▸ **PROBLEM STATEMENT**
Write out the stretch of lines below that begins at the line with "PAST_LEN = 2048" and ends at the line with "D_MODEL, IN_DIM), f32)", including both, exactly as given and nothing more.

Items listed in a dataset
+++

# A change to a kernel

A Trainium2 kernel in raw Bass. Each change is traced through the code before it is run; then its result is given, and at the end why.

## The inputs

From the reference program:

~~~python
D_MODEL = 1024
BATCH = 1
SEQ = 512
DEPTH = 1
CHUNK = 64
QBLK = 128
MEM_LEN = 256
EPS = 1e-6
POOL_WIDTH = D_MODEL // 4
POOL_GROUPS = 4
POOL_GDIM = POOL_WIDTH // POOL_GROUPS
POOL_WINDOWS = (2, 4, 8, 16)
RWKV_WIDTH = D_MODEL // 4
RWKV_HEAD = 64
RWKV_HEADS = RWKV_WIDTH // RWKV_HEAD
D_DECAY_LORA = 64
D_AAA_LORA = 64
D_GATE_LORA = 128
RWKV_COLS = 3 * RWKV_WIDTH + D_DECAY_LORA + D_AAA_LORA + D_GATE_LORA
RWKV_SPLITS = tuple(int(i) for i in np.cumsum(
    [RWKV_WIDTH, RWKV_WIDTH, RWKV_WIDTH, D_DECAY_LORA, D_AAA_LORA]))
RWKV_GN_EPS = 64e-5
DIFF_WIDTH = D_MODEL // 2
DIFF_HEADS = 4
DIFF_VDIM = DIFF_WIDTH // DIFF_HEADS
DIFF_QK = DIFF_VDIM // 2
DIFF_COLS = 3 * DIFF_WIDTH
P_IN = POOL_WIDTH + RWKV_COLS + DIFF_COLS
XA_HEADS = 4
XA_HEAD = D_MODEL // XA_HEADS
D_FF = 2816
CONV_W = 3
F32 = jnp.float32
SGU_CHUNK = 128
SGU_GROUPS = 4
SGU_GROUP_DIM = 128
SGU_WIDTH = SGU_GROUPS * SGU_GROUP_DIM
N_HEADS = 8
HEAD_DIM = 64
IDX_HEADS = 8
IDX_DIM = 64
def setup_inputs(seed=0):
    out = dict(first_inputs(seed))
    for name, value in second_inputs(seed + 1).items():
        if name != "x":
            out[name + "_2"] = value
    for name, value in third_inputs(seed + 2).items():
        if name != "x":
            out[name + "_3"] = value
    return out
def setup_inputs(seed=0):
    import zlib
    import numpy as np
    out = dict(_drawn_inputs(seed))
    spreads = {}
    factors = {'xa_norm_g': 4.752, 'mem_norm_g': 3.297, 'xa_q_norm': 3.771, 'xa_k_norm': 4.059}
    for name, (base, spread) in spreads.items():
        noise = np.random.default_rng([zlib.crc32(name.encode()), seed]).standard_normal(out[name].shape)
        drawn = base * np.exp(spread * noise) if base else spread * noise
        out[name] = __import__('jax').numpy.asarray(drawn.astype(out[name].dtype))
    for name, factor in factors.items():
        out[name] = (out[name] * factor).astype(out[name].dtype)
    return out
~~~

+++

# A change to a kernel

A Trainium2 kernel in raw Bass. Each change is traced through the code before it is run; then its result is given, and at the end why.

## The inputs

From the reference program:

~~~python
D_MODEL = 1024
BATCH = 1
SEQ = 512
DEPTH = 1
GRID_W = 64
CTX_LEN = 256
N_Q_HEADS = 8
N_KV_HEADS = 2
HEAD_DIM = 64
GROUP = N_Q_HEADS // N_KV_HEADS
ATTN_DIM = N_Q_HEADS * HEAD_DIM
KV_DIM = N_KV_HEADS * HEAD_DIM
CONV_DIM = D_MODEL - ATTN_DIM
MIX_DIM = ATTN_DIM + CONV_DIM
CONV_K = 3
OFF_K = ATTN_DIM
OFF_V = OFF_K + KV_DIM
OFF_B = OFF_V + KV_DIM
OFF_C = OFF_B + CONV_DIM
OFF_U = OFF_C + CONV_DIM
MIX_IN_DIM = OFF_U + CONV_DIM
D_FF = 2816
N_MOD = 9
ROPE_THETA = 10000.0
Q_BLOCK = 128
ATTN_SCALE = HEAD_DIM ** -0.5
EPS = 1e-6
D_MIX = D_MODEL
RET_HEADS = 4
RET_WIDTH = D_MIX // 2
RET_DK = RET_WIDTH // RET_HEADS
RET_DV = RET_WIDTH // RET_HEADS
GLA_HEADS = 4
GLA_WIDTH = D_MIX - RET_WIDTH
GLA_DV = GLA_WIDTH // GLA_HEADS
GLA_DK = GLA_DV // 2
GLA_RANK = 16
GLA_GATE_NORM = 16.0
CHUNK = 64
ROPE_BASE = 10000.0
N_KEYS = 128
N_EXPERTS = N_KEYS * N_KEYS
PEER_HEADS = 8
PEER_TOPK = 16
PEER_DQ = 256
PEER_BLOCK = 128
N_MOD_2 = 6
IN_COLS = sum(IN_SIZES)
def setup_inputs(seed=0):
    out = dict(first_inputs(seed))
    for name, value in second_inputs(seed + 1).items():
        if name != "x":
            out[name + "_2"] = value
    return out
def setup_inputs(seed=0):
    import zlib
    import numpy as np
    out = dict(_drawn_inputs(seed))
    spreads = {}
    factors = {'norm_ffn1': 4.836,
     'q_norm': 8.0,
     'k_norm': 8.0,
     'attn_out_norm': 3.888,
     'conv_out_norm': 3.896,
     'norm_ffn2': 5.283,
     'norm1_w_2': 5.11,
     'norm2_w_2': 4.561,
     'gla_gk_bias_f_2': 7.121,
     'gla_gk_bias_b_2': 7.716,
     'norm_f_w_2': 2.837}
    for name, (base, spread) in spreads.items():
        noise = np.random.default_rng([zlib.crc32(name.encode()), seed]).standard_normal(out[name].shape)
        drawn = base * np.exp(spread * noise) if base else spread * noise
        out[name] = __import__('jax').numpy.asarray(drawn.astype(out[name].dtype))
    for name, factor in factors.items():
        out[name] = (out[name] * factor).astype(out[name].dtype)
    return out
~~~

+++

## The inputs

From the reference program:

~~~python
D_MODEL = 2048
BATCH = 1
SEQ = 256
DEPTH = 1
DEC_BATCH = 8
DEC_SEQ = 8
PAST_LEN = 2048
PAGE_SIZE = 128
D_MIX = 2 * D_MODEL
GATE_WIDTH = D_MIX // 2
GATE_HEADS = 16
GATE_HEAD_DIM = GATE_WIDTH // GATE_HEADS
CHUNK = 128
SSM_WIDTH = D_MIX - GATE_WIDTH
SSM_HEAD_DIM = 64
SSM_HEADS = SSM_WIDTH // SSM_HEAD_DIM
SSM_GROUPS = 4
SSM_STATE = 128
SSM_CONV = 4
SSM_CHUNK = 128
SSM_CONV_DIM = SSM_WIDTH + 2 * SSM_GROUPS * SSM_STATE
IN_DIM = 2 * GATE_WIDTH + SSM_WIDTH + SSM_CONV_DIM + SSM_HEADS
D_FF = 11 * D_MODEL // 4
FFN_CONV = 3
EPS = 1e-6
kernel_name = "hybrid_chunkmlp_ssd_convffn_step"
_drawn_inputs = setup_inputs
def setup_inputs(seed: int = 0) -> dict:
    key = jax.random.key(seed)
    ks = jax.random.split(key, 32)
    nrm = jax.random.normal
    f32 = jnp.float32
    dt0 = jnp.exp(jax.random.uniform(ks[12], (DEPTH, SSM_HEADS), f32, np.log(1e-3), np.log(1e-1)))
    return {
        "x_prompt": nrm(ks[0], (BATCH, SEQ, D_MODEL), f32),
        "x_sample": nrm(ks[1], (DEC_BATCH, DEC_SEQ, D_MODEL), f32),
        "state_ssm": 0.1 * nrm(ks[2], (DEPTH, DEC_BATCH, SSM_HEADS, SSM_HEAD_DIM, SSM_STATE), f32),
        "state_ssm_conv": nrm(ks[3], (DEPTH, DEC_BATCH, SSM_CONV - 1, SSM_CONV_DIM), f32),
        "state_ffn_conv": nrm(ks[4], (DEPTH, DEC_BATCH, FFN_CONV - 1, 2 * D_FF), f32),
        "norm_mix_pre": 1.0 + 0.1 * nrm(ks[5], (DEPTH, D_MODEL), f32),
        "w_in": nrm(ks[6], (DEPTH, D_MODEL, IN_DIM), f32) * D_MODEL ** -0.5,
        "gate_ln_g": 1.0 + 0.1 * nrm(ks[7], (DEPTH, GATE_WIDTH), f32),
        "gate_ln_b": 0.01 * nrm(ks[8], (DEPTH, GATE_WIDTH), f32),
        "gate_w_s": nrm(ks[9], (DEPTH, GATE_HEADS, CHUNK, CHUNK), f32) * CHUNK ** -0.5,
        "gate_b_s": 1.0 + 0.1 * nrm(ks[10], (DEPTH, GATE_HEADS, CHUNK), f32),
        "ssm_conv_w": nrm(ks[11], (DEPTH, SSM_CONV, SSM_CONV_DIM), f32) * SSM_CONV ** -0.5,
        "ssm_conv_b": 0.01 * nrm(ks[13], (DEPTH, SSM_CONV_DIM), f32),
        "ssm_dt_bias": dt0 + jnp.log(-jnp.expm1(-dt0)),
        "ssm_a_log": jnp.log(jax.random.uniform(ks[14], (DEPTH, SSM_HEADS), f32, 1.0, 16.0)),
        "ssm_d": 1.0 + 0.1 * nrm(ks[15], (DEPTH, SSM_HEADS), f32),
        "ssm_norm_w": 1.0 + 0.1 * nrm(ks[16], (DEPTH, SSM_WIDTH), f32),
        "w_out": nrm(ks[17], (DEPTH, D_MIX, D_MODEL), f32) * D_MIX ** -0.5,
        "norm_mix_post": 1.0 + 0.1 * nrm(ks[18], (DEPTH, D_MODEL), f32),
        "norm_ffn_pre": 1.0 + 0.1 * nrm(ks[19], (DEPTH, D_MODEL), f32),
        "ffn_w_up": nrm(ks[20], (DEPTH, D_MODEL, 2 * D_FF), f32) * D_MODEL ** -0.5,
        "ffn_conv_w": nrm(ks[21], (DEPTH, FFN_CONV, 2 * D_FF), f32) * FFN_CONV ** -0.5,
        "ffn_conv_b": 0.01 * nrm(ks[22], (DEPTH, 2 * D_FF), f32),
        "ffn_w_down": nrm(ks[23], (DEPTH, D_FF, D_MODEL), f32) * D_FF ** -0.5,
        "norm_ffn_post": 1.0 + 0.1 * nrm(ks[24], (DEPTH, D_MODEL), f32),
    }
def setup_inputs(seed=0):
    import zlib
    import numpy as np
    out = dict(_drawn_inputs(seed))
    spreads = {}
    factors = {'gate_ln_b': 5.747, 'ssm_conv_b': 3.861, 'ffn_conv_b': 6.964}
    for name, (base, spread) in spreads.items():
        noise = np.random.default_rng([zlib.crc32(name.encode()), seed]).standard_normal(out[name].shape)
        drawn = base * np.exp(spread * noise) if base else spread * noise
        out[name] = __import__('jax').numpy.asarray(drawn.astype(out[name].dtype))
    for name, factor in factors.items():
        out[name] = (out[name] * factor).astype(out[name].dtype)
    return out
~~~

+++

▸ **WRITTEN RESPONSE**
PAST_LEN = 2048
PAGE_SIZE = 128
D_MIX = 2 * D_MODEL
GATE_WIDTH = D_MIX // 2
GATE_HEADS = 16
GATE_HEAD_DIM = GATE_WIDTH // GATE_HEADS
CHUNK = 128
SSM_WIDTH = D_MIX - GATE_WIDTH
SSM_HEAD_DIM = 64
SSM_HEADS = SSM_WIDTH // SSM_HEAD_DIM
SSM_GROUPS = 4
SSM_STATE = 128
SSM_CONV = 4
SSM_CHUNK = 128
SSM_CONV_DIM = SSM_WIDTH + 2 * SSM_GROUPS * SSM_STATE
IN_DIM = 2 * GATE_WIDTH + SSM_WIDTH + SSM_CONV_DIM + SSM_HEADS
D_FF = 11 * D_MODEL // 4
FFN_CONV = 3
EPS = 1e-6
kernel_name = "hybrid_chunkmlp_ssd_convffn_step"
_drawn_inputs = setup_inputs
def setup_inputs(seed: int = 0) -> dict:
    key = jax.random.key(seed)
    ks = jax.random.split(key, 32)
    nrm = jax.random.normal
    f32 = jnp.float32
    dt0 = jnp.exp(jax.random.uniform(ks[12], (DEPTH, SSM_HEADS), f32, np.log(1e-3), np.log(1e-1)))
    return {
        "x_prompt": nrm(ks[0], (BATCH, SEQ, D_MODEL), f32),
        "x_sample": nrm(ks[1], (DEC_BATCH, DEC_SEQ, D_MODEL), f32),
        "state_ssm": 0.1 * nrm(ks[2], (DEPTH, DEC_BATCH, SSM_HEADS, SSM_HEAD_DIM, SSM_STATE), f32),
        "state_ssm_conv": nrm(ks[3], (DEPTH, DEC_BATCH, SSM_CONV - 1, SSM_CONV_DIM), f32),
        "state_ffn_conv": nrm(ks[4], (DEPTH, DEC_BATCH, FFN_CONV - 1, 2 * D_FF), f32),
        "norm_mix_pre": 1.0 + 0.1 * nrm(ks[5], (DEPTH, D_MODEL), f32),
        "w_in": nrm(ks[6], (DEPTH, D_MODEL, IN_DIM), f32) * D_MODEL ** -0.5,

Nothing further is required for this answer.